**DATA FOR THE TASK**
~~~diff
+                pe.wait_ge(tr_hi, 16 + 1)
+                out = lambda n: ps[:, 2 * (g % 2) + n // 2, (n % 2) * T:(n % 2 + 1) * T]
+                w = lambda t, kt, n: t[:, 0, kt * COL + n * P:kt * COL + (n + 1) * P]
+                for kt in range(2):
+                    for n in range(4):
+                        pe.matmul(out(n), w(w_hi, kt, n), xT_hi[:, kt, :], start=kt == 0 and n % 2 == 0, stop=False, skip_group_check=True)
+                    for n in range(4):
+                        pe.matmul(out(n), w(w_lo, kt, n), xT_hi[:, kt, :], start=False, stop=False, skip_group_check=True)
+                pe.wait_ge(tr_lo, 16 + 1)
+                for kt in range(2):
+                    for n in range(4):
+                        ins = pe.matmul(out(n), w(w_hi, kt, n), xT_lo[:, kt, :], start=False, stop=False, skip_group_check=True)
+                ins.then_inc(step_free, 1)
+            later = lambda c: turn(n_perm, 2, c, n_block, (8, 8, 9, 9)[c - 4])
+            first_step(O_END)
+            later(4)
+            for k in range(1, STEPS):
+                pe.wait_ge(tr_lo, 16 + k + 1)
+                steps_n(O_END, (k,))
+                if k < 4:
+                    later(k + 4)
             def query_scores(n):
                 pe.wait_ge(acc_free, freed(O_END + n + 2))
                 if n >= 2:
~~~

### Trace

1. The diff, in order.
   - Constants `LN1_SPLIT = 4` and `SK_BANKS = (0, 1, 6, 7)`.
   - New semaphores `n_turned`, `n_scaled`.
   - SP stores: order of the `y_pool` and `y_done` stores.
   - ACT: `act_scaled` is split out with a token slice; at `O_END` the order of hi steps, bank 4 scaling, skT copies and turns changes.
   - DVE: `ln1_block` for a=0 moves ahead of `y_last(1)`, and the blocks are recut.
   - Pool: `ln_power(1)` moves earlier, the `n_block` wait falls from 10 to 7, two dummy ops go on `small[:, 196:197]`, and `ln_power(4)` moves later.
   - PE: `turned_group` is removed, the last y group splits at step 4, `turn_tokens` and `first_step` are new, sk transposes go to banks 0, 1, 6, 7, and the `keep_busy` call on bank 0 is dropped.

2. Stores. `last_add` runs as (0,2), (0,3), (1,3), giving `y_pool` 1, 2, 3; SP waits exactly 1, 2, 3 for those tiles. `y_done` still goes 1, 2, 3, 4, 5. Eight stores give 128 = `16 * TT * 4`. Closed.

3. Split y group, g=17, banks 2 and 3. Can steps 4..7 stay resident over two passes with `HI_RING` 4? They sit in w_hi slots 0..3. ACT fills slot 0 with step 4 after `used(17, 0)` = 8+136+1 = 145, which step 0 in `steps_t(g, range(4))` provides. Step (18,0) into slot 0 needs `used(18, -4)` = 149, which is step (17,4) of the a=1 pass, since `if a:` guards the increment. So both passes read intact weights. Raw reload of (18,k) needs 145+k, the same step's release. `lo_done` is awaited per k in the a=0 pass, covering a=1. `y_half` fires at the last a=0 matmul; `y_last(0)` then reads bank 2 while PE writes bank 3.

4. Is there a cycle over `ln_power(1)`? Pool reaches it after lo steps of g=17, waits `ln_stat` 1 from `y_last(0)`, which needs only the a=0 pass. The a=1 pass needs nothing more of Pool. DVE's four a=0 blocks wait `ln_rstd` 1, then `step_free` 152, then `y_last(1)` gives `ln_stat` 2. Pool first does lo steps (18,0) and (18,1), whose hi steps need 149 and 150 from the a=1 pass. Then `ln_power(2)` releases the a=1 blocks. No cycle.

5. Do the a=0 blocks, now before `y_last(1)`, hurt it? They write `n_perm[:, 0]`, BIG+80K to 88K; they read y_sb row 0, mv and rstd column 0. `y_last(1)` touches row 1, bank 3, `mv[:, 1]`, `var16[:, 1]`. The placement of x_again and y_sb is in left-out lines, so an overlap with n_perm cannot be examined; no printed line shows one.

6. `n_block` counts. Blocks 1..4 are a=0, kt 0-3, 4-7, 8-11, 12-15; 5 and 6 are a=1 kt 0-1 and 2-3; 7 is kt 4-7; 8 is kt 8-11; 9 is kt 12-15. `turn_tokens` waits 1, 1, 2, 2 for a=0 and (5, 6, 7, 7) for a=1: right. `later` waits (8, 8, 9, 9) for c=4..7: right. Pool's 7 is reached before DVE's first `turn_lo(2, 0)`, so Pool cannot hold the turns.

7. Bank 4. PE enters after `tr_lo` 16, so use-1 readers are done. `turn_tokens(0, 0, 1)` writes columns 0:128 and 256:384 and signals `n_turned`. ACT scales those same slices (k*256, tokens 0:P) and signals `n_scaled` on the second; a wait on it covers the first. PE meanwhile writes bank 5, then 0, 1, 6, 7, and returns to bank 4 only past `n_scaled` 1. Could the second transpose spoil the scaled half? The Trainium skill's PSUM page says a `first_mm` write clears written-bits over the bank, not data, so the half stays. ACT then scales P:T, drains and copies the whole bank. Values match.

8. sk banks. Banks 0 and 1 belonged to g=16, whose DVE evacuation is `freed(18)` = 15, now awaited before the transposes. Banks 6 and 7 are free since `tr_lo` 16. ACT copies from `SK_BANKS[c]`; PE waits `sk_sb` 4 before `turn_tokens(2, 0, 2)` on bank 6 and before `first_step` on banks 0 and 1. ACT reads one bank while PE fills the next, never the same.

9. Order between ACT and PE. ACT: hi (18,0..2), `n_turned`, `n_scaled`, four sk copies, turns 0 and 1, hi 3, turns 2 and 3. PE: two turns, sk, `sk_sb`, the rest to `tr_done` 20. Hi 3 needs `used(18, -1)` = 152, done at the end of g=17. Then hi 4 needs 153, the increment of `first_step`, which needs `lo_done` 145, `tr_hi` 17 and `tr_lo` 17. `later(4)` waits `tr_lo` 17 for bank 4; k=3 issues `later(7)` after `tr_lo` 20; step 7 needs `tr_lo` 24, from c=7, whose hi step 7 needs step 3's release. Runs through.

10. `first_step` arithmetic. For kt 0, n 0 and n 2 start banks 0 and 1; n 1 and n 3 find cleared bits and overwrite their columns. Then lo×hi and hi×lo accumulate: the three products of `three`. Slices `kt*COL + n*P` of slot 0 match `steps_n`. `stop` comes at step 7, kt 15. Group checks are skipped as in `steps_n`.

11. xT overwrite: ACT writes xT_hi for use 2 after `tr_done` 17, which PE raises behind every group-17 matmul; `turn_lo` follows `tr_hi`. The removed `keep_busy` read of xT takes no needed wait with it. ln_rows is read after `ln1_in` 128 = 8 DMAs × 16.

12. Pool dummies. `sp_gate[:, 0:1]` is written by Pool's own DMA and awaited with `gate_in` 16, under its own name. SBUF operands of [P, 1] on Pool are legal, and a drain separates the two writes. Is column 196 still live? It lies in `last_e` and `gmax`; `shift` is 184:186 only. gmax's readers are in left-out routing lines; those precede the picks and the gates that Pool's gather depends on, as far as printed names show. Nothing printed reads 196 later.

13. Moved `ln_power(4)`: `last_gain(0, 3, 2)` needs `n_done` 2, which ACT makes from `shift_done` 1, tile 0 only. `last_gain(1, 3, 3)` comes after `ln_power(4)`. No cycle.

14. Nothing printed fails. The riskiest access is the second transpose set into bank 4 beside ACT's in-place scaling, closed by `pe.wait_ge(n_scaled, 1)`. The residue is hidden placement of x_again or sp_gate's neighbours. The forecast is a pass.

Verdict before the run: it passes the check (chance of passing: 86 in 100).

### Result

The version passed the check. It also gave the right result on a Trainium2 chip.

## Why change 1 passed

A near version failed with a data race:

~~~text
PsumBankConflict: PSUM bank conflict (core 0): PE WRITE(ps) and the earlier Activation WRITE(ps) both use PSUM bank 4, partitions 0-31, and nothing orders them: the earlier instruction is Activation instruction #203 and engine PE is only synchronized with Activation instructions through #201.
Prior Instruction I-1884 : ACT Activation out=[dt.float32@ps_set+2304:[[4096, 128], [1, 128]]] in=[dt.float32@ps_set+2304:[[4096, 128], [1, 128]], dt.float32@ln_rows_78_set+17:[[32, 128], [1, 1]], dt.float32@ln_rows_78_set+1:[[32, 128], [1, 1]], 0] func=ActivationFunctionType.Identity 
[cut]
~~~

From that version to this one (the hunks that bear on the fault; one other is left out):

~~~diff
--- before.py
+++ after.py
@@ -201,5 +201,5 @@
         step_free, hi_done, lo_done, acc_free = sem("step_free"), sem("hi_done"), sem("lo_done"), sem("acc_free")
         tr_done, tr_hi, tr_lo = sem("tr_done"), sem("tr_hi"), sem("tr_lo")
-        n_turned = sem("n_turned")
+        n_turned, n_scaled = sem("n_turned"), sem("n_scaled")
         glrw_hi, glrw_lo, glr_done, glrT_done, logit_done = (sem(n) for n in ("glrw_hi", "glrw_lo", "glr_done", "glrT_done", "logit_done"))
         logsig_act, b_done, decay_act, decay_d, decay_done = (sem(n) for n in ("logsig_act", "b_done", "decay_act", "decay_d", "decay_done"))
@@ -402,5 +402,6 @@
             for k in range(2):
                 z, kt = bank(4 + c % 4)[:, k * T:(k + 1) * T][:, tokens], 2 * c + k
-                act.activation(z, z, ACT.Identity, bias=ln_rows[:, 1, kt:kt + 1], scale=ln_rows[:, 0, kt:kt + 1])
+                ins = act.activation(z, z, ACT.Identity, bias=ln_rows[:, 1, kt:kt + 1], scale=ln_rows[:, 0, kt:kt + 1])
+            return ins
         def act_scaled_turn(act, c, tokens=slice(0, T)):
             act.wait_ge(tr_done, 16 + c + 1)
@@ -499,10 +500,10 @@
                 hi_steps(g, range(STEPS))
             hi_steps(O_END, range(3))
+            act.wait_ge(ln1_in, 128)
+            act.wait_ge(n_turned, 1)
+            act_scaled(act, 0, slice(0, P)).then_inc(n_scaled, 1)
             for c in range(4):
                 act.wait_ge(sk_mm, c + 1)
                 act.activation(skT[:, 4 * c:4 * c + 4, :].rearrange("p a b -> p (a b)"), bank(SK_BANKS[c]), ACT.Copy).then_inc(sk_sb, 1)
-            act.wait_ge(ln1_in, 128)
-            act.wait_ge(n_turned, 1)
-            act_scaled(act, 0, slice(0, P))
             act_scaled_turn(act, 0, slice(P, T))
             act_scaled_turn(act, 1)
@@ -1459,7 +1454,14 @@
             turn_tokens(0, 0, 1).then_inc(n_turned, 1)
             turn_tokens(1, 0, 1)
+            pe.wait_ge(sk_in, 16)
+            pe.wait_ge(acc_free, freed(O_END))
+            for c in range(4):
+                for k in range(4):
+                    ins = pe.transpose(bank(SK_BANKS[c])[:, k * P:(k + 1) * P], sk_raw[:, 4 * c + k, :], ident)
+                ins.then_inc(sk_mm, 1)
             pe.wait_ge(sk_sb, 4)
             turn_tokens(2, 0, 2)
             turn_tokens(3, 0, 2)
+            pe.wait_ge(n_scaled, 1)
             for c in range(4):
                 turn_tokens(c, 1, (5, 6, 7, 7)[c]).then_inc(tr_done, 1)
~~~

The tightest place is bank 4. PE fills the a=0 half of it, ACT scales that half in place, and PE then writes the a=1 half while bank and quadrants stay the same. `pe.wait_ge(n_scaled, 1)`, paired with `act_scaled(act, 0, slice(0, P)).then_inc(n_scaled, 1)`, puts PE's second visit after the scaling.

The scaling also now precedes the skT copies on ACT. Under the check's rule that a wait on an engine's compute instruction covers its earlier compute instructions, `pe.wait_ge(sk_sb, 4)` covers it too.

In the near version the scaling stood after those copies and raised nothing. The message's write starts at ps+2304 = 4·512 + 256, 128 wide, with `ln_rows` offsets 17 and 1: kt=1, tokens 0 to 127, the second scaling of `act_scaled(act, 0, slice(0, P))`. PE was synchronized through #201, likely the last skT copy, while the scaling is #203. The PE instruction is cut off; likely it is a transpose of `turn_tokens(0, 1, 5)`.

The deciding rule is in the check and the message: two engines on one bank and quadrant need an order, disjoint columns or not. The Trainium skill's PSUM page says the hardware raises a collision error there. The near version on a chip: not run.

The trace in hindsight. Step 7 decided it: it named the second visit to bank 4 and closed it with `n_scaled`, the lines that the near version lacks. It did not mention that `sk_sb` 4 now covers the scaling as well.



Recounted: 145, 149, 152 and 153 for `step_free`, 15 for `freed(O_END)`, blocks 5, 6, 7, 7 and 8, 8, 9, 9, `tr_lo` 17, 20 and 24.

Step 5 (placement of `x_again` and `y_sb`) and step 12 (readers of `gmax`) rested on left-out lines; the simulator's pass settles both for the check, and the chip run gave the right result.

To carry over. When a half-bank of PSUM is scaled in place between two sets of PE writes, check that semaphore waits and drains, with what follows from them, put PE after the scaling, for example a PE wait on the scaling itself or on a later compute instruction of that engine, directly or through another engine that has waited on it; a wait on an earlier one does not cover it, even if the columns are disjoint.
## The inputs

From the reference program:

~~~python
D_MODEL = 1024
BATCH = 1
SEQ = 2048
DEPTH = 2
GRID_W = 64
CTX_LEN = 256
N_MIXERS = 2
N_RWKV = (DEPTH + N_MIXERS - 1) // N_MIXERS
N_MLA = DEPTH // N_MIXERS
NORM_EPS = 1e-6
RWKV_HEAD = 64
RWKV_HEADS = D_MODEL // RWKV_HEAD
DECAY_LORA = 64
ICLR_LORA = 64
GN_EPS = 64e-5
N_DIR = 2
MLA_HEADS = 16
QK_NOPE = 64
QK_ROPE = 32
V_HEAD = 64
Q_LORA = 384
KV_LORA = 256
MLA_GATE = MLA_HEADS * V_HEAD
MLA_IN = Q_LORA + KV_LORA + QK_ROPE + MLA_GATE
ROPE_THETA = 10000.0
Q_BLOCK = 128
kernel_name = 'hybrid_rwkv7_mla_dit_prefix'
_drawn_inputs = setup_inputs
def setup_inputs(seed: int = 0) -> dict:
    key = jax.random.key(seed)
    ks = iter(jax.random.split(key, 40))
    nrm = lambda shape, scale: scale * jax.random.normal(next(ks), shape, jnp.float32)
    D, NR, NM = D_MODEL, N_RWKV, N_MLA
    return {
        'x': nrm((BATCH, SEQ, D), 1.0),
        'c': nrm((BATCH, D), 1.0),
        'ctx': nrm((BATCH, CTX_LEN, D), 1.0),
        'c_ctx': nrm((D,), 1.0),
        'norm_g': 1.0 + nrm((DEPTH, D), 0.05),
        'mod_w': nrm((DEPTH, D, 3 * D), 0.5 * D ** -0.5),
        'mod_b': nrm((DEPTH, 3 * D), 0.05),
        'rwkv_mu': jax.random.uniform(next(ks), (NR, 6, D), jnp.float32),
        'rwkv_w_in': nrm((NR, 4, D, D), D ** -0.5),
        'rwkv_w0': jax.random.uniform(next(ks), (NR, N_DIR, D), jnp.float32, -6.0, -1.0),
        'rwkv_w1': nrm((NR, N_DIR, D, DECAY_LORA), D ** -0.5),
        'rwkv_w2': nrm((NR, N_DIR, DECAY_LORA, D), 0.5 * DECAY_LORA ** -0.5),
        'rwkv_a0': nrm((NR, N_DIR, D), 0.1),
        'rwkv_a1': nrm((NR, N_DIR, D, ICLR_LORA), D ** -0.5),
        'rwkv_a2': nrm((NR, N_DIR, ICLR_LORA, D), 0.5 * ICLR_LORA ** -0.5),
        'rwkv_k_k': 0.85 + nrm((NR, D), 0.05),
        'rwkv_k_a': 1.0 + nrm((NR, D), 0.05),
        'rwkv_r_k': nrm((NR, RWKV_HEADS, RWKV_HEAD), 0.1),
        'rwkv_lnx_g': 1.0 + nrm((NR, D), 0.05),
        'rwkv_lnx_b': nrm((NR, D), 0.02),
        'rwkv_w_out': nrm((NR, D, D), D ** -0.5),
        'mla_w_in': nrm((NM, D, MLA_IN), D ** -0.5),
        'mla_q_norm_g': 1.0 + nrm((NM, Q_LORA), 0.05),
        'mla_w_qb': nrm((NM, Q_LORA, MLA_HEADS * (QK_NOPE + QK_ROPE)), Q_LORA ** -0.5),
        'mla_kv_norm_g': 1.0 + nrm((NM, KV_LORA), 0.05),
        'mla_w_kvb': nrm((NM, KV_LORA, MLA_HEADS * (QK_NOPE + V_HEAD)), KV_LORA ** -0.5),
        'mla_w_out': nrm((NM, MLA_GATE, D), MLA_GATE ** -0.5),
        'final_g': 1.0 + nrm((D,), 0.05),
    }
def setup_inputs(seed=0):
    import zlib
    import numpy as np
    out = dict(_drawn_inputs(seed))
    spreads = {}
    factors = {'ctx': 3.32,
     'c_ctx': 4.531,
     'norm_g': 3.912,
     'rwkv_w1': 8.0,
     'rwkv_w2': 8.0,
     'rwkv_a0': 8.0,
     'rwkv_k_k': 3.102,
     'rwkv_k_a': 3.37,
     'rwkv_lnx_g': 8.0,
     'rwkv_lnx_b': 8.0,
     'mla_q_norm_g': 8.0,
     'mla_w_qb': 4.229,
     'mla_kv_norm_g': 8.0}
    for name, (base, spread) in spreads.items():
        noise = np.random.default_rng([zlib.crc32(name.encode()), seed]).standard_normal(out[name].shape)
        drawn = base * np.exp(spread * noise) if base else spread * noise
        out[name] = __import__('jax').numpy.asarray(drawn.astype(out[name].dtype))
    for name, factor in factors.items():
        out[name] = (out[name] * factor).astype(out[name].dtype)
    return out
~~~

**WHAT THE TASK ASKS**
Among the lines of the material, find those holding the word "printed" and return them.

**TASK ANSWER**
5. Do the a=0 blocks, now before `y_last(1)`, hurt it? They write `n_perm[:, 0]`, BIG+80K to 88K; they read y_sb row 0, mv and rstd column 0. `y_last(1)` touches row 1, bank 3, `mv[:, 1]`, `var16[:, 1]`. The placement of x_again and y_sb is in left-out lines, so an overlap with n_perm cannot be examined; no printed line shows one.
12. Pool dummies. `sp_gate[:, 0:1]` is written by Pool's own DMA and awaited with `gate_in` 16, under its own name. SBUF operands of [P, 1] on Pool are legal, and a drain separates the two writes. Is column 196 still live? It lies in `last_e` and `gmax`; `shift` is 184:186 only. gmax's readers are in left-out routing lines; those precede the picks and the gates that Pool's gather depends on, as far as printed names show. Nothing printed reads 196 later.
14. Nothing printed fails. The riskiest access is the second transpose set into bank 4 beside ACT's in-place scaling, closed by `pe.wait_ge(n_scaled, 1)`. The residue is hidden placement of x_again or sp_gate's neighbours. The forecast is a pass.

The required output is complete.